_Material for this exercise_.
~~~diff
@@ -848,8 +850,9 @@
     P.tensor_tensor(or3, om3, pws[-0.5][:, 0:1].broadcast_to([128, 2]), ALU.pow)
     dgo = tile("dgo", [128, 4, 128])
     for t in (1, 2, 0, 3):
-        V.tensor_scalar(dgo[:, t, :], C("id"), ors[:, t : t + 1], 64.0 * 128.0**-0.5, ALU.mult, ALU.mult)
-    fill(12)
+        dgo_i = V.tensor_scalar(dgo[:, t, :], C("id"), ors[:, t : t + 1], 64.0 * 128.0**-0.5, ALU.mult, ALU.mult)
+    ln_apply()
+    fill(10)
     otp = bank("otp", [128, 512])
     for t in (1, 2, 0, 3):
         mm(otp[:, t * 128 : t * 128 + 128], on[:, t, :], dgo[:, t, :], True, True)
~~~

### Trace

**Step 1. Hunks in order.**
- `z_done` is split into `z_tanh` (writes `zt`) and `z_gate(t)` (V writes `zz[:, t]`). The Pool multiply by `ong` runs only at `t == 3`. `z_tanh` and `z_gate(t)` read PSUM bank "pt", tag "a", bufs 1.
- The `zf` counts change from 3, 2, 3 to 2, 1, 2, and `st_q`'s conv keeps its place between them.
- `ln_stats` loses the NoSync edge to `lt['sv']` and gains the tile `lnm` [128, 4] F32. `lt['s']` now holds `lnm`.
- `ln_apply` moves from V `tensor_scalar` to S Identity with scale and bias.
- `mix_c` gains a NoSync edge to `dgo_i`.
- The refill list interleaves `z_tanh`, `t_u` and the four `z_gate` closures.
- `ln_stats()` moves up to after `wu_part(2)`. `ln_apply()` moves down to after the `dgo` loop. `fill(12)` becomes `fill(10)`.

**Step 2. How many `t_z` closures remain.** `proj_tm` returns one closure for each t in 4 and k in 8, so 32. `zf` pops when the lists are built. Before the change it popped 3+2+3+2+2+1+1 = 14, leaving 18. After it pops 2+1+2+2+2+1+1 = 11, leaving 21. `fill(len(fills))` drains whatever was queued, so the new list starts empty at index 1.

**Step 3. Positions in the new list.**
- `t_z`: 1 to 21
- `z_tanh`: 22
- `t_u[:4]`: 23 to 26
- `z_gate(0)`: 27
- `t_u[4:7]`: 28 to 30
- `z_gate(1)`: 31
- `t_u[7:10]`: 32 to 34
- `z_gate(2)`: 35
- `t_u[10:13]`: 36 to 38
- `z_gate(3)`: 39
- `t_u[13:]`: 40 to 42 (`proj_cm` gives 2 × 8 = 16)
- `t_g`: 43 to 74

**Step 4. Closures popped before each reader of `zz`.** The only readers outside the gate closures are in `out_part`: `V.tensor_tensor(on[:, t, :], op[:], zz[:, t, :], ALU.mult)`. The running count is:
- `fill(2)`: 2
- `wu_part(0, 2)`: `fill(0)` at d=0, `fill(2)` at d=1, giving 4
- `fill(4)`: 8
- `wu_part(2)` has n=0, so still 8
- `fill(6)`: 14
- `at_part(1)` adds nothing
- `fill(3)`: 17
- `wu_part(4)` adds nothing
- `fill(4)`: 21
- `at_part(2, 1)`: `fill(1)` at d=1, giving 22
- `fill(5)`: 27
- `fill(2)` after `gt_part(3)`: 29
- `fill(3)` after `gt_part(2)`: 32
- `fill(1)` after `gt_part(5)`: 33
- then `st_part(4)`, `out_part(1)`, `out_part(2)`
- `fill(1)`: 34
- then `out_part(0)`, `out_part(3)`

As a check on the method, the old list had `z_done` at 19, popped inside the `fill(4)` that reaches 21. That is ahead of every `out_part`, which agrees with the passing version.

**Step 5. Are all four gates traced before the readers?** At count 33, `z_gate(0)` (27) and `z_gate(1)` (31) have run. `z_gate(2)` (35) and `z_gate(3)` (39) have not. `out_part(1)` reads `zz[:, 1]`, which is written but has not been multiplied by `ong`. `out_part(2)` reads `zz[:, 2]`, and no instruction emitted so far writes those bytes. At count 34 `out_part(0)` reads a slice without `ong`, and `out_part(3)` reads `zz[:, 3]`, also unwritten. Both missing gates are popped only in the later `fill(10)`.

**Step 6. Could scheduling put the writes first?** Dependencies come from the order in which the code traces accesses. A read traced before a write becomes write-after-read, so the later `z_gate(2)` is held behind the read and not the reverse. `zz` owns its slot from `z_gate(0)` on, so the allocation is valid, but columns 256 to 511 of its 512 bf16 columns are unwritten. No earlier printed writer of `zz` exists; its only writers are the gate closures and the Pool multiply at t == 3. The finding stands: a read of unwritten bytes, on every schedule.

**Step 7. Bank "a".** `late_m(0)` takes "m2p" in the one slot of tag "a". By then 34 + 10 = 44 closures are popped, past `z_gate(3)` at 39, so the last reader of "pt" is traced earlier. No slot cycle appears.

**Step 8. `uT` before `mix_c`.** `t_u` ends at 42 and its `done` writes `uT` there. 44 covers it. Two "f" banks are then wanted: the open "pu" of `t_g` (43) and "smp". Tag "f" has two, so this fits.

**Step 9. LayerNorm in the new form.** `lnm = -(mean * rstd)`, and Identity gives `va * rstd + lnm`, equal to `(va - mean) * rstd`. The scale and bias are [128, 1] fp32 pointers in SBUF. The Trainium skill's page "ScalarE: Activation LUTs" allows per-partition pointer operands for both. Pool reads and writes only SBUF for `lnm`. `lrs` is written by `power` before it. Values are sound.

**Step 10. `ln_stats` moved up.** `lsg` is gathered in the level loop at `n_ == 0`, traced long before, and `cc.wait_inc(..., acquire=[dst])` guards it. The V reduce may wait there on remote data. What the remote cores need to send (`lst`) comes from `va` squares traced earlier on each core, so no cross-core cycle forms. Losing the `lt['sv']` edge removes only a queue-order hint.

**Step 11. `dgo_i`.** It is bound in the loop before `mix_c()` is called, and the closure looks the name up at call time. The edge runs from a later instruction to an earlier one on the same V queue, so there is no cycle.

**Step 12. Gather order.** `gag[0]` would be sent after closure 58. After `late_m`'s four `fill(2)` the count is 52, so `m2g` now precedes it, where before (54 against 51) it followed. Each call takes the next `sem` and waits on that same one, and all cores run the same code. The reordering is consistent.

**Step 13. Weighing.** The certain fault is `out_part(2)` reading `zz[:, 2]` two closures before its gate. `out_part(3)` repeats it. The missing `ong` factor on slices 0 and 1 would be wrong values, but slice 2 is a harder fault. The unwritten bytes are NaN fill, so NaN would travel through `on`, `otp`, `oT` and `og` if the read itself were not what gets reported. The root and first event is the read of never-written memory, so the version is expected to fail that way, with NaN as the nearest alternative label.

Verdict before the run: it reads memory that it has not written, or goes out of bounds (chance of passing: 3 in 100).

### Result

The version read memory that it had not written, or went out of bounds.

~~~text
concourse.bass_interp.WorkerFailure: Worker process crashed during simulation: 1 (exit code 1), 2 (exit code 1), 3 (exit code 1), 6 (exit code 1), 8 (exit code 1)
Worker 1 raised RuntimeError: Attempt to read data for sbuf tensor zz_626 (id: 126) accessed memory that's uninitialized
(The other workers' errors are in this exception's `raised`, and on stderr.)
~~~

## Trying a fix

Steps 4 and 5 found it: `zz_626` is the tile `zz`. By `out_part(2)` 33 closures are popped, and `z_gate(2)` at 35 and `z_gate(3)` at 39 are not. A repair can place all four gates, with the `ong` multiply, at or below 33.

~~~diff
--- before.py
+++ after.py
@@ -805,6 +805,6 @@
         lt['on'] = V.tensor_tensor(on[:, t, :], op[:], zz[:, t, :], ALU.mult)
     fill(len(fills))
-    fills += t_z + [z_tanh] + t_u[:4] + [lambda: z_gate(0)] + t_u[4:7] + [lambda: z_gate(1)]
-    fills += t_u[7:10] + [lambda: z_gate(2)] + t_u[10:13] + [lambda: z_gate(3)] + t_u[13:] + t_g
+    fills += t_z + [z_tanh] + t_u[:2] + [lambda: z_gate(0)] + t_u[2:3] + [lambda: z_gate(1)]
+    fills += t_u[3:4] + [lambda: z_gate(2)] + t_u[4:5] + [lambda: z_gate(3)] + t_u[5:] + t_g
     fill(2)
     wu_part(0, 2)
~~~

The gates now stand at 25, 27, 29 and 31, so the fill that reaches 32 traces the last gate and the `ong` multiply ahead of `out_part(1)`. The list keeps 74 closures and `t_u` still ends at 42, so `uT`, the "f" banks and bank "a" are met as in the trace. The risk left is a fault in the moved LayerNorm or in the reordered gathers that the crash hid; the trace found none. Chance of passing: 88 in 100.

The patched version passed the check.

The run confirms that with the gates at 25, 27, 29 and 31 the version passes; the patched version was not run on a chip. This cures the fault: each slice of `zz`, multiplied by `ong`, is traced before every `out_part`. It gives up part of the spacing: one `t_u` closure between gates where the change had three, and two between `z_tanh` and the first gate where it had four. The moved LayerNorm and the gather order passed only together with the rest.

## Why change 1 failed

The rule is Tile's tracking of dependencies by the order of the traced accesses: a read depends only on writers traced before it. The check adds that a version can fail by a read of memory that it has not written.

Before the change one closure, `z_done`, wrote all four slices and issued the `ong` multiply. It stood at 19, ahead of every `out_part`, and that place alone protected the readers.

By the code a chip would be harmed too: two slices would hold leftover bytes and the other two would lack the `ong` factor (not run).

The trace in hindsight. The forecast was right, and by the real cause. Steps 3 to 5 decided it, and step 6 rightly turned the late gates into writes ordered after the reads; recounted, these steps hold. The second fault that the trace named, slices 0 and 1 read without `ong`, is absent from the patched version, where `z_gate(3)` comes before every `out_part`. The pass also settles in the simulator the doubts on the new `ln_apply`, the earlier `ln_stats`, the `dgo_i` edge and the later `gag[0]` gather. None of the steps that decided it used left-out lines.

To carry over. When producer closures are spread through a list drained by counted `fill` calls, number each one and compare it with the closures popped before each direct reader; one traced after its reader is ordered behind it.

_What you need to do_. Looking at the data above, return every line from the one with "As a check on" down to the one with "Are all four", exactly and inclusively.

_Task solution_.
As a check on the method, the old list had `z_done` at 19, popped inside the `fill(4)` that reaches 21. That is ahead of every `out_part`, which agrees with the passing version.

**Step 5. Are all four gates traced before the readers?** At count 33, `z_gate(0)` (27) and `z_gate(1)` (31) have run. `z_gate(2)` (35) and `z_gate(3)` (39) have not. `out_part(1)` reads `zz[:, 1]`, which is written but has not been multiplied by `ong`. `out_part(2)` reads `zz[:, 2]`, and no instruction emitted so far writes those bytes. At count 34 `out_part(0)` reads a slice without `ong`, and `out_part(3)` reads `zz[:, 3]`, also unwritten. Both missing gates are popped only in the later `fill(10)`.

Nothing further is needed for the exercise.